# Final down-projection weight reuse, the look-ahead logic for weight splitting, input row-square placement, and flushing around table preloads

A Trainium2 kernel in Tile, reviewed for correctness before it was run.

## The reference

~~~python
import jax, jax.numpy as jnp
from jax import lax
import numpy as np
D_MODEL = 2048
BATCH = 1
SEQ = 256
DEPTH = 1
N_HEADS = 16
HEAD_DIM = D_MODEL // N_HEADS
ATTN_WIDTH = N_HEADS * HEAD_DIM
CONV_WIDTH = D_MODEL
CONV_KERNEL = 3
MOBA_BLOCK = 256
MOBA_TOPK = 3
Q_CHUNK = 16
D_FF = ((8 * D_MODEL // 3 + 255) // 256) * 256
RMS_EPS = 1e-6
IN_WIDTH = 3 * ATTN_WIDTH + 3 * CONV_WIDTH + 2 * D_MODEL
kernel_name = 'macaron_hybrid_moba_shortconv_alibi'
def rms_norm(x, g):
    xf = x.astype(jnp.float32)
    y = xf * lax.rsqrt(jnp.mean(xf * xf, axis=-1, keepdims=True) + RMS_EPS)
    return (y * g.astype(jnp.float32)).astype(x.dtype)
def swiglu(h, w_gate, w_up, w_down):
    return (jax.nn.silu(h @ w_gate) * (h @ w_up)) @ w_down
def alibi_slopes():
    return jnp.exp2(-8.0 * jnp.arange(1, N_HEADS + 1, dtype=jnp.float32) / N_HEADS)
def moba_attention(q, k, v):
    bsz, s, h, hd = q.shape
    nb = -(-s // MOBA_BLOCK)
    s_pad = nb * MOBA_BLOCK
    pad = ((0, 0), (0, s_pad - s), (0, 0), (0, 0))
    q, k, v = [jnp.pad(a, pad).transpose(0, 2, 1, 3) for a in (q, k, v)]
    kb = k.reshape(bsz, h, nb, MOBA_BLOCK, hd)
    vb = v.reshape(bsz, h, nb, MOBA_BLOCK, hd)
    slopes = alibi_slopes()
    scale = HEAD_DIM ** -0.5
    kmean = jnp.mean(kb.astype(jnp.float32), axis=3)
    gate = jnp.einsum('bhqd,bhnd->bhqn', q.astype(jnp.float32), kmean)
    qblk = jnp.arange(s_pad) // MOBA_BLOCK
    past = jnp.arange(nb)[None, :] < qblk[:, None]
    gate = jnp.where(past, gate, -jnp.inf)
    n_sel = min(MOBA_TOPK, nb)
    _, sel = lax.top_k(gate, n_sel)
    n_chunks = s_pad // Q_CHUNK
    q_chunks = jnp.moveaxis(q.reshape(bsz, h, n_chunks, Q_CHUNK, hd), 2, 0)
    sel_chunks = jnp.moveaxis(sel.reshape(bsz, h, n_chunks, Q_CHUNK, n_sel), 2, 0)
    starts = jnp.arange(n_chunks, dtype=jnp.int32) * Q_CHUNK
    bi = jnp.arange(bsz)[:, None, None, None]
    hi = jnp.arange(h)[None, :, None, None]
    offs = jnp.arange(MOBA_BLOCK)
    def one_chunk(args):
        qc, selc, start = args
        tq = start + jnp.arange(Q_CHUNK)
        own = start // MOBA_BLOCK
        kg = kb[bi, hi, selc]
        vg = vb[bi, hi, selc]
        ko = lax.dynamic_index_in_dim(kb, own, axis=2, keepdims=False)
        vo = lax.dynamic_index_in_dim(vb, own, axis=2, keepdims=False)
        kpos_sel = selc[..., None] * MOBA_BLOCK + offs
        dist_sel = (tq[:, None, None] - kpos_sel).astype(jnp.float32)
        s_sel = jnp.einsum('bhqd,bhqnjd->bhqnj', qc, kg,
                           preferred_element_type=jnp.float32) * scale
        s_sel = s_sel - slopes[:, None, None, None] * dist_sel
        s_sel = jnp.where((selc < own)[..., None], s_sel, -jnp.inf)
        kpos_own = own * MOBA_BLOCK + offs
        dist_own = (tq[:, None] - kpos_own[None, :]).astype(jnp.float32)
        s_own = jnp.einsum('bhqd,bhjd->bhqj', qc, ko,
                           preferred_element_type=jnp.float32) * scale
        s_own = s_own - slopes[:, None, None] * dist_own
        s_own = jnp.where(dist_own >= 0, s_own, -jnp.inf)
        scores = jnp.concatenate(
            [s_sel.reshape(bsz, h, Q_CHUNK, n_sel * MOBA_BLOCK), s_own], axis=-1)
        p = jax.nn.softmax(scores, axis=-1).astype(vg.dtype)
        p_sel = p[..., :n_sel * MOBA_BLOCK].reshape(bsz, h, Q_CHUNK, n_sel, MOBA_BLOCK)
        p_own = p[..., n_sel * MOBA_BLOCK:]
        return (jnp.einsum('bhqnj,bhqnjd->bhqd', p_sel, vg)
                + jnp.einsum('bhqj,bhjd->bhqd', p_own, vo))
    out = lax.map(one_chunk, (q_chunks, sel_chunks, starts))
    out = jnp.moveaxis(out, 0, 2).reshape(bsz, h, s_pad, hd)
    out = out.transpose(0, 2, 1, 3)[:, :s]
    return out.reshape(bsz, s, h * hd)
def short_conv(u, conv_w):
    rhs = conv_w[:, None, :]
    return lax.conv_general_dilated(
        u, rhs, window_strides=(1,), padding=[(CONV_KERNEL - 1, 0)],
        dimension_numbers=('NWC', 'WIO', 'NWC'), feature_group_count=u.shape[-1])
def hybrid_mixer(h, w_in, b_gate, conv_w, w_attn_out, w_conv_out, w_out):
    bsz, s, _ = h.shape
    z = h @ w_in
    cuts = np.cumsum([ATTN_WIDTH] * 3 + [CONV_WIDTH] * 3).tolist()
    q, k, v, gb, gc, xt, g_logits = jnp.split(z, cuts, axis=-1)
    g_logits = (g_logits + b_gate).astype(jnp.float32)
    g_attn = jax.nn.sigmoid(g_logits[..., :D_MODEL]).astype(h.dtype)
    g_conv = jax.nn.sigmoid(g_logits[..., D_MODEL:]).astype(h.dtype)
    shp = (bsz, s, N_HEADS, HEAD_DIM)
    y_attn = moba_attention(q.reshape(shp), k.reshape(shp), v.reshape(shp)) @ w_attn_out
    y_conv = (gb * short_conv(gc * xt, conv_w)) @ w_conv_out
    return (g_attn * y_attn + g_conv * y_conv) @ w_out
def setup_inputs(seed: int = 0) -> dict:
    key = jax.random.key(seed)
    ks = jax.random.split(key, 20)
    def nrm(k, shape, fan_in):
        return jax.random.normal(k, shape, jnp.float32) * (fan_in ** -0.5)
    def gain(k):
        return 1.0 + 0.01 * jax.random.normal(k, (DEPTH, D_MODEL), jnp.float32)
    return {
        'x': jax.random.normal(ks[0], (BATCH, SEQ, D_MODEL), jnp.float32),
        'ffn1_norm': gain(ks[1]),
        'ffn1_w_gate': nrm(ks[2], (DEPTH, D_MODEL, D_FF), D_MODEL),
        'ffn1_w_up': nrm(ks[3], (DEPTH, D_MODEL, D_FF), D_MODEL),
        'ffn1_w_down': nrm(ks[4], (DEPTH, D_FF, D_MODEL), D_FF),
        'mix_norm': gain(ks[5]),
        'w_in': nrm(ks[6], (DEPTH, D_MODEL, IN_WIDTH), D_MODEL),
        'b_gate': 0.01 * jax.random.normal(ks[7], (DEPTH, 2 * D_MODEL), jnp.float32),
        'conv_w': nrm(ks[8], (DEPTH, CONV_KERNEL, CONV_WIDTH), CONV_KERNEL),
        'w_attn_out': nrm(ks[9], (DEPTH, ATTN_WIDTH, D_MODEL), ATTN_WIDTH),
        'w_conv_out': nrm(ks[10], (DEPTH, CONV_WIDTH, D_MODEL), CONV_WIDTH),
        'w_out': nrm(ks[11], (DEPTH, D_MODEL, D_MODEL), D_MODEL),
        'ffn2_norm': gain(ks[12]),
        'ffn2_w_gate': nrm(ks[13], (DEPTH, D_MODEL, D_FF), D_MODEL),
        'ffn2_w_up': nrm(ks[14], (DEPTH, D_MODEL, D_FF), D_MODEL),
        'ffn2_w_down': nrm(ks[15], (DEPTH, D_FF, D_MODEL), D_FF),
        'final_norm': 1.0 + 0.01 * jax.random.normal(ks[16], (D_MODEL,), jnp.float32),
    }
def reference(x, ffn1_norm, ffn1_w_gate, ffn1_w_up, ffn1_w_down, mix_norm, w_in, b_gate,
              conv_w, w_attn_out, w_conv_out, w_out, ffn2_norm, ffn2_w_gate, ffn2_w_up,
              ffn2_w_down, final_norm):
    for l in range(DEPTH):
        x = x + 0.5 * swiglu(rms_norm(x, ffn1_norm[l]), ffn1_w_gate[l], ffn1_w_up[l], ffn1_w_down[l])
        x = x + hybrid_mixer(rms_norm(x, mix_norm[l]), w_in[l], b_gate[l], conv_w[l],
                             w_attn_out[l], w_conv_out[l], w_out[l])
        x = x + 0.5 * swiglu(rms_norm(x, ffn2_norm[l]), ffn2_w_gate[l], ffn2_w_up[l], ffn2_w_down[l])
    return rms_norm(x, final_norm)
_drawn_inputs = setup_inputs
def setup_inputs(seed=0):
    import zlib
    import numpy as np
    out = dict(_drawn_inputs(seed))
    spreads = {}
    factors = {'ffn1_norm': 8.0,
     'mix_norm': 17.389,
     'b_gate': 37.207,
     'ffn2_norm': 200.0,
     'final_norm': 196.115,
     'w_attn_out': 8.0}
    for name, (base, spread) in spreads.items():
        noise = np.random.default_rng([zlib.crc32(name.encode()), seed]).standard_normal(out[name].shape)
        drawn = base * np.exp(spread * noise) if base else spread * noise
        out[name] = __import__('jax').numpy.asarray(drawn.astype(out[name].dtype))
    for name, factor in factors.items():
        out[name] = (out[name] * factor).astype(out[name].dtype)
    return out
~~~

> _ABOUT THIS EXERCISE_
All lines above from the line with "past = jnp.arange(nb)[None, :]" through the line with "ko = lax.dynamic_index_in_dim(kb, own, axis=2, keepdims=False)", both included, are to be set down exactly, with nothing else.

> _TASK ANSWER_
    past = jnp.arange(nb)[None, :] < qblk[:, None]
    gate = jnp.where(past, gate, -jnp.inf)
    n_sel = min(MOBA_TOPK, nb)
    _, sel = lax.top_k(gate, n_sel)
    n_chunks = s_pad // Q_CHUNK
    q_chunks = jnp.moveaxis(q.reshape(bsz, h, n_chunks, Q_CHUNK, hd), 2, 0)
    sel_chunks = jnp.moveaxis(sel.reshape(bsz, h, n_chunks, Q_CHUNK, n_sel), 2, 0)
    starts = jnp.arange(n_chunks, dtype=jnp.int32) * Q_CHUNK
    bi = jnp.arange(bsz)[:, None, None, None]
    hi = jnp.arange(h)[None, :, None, None]
    offs = jnp.arange(MOBA_BLOCK)
    def one_chunk(args):
        qc, selc, start = args
        tq = start + jnp.arange(Q_CHUNK)
        own = start // MOBA_BLOCK
        kg = kb[bi, hi, selc]
        vg = vb[bi, hi, selc]
        ko = lax.dynamic_index_in_dim(kb, own, axis=2, keepdims=False)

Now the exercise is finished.